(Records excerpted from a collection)
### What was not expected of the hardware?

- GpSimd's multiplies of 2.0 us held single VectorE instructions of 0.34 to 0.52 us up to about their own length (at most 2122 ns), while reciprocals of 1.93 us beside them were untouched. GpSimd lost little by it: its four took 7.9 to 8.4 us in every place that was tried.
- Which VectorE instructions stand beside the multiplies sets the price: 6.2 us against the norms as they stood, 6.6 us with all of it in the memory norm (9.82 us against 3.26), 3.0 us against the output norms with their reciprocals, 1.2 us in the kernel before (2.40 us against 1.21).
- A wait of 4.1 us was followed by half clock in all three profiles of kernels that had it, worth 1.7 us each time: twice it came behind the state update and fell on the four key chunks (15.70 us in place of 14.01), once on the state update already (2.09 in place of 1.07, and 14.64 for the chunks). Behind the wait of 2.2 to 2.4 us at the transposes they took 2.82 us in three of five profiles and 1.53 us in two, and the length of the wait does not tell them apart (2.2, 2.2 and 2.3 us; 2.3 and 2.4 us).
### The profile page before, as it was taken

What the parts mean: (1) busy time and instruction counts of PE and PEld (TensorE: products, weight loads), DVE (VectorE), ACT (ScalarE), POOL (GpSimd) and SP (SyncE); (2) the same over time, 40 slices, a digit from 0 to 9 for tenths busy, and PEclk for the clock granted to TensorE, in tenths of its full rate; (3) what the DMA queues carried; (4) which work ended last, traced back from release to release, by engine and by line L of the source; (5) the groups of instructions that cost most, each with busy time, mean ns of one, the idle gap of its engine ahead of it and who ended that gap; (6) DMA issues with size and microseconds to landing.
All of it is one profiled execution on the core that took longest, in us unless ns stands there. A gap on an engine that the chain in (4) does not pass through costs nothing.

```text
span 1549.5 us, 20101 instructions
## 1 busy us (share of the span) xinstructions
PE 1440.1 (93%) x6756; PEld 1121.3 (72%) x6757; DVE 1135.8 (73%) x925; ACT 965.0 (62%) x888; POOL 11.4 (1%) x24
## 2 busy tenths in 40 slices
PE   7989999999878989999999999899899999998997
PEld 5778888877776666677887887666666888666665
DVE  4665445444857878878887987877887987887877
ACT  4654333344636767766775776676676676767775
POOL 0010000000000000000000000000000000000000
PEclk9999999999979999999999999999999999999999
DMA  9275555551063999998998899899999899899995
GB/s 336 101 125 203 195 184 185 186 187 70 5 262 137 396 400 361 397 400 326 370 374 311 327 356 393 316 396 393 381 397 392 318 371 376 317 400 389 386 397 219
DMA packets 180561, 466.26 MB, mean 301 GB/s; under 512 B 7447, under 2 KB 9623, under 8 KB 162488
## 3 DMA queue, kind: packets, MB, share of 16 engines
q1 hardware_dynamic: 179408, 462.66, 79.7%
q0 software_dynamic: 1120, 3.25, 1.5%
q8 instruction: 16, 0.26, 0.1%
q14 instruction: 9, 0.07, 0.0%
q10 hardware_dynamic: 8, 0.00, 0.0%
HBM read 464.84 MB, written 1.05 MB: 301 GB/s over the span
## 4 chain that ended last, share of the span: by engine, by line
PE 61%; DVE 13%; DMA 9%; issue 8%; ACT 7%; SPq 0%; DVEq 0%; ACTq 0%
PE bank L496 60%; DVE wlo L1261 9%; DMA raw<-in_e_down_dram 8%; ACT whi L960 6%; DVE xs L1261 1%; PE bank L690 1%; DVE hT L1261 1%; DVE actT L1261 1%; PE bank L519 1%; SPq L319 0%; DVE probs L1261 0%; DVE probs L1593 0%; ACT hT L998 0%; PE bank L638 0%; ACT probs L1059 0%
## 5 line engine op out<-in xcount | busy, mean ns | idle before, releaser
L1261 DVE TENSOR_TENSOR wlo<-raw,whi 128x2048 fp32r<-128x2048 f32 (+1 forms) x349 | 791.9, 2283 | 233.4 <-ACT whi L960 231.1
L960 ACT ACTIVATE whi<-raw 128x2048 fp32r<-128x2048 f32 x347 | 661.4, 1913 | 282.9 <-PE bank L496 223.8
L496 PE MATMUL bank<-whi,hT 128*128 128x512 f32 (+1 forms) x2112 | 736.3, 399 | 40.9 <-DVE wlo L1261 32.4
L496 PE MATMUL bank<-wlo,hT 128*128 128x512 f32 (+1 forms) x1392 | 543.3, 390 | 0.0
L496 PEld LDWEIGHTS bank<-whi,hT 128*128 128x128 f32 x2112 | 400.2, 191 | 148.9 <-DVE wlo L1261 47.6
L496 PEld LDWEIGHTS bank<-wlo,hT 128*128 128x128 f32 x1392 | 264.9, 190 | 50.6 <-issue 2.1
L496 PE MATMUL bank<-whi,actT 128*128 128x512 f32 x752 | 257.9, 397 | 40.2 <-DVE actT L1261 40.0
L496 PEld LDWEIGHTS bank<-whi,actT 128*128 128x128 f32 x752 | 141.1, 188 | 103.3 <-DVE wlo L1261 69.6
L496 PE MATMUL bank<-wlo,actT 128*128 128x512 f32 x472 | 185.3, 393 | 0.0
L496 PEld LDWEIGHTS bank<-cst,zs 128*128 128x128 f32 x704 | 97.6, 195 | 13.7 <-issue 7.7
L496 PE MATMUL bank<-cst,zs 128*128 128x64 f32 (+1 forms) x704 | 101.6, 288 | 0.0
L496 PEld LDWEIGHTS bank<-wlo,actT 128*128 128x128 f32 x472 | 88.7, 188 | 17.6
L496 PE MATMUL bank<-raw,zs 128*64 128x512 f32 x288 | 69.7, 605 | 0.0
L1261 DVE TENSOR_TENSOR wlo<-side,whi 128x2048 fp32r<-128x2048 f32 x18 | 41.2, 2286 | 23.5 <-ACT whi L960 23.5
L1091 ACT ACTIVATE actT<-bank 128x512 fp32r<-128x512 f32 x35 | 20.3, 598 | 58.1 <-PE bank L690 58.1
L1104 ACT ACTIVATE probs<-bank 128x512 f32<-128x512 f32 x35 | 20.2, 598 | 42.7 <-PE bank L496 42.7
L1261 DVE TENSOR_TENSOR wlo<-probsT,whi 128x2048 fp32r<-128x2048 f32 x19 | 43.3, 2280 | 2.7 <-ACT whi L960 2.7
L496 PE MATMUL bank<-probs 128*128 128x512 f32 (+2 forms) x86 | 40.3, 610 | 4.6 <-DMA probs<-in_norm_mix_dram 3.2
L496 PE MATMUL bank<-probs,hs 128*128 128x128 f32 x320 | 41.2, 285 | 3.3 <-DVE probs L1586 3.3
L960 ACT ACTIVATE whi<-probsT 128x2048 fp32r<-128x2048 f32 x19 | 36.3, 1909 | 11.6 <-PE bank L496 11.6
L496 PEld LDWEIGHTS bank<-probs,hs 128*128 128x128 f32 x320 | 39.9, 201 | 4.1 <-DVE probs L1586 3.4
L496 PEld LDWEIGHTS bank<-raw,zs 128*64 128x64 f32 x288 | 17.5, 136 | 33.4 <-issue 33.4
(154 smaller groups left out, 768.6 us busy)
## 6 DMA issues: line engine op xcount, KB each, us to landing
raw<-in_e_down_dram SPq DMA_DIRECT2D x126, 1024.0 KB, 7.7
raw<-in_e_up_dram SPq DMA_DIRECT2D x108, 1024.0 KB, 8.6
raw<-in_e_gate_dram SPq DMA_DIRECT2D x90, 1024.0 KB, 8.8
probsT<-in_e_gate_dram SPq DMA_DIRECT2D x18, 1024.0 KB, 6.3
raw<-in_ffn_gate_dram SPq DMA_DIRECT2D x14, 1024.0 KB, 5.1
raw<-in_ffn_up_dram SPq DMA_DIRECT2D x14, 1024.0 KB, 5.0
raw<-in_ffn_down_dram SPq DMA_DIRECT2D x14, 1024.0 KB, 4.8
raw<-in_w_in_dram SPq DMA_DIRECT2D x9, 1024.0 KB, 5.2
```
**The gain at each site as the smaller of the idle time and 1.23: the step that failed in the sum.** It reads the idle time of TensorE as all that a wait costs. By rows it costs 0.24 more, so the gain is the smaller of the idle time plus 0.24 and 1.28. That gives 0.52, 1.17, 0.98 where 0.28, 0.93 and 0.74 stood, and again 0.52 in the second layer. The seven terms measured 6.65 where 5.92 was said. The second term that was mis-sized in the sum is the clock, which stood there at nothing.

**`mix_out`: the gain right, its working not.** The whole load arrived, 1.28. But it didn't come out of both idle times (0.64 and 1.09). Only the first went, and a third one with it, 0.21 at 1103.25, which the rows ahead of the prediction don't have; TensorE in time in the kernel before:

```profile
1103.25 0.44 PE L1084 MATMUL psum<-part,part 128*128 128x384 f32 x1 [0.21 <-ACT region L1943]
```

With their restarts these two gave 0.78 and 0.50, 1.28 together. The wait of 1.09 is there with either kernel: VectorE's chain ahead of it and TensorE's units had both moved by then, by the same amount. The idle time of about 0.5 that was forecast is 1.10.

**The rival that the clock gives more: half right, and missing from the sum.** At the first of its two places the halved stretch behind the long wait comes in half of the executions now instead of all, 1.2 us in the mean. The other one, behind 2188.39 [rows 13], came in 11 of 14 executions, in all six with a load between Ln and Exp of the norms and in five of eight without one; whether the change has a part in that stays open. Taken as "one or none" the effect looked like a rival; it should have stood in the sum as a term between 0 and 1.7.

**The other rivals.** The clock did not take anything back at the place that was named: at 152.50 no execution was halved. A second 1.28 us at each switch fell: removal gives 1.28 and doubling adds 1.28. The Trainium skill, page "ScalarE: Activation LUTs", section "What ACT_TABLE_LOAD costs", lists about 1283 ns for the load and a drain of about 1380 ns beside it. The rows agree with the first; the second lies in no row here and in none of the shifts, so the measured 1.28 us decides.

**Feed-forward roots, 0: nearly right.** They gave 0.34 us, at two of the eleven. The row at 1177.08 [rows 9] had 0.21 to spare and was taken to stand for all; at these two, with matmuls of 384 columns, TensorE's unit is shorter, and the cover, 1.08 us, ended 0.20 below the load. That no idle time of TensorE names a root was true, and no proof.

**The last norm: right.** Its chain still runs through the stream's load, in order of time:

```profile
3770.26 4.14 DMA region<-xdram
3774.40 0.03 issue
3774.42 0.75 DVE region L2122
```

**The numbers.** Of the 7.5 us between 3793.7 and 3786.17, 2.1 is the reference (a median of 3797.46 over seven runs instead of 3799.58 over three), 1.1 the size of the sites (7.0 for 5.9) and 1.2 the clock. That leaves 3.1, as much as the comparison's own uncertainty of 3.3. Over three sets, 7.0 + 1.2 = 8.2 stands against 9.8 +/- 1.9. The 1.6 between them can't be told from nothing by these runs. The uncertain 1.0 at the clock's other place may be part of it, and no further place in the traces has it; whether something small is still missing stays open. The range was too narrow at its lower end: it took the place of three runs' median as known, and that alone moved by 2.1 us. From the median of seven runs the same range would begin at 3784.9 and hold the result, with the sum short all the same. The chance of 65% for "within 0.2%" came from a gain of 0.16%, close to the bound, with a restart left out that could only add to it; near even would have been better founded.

#### [WHAT THE TASK REQUIRES]
The answer must consist solely of the lines from the first line of the data to the line holding "- Which VectorE", each given again exactly.

#### [REPLY TO THE EXERCISE]
### What was not expected of the hardware?

- GpSimd's multiplies of 2.0 us held single VectorE instructions of 0.34 to 0.52 us up to about their own length (at most 2122 ns), while reciprocals of 1.93 us beside them were untouched. GpSimd lost little by it: its four took 7.9 to 8.4 us in every place that was tried.
- Which VectorE instructions stand beside the multiplies sets the price: 6.2 us against the norms as they stood, 6.6 us with all of it in the memory norm (9.82 us against 3.26), 3.0 us against the output norms with their reciprocals, 1.2 us in the kernel before (2.40 us against 1.21).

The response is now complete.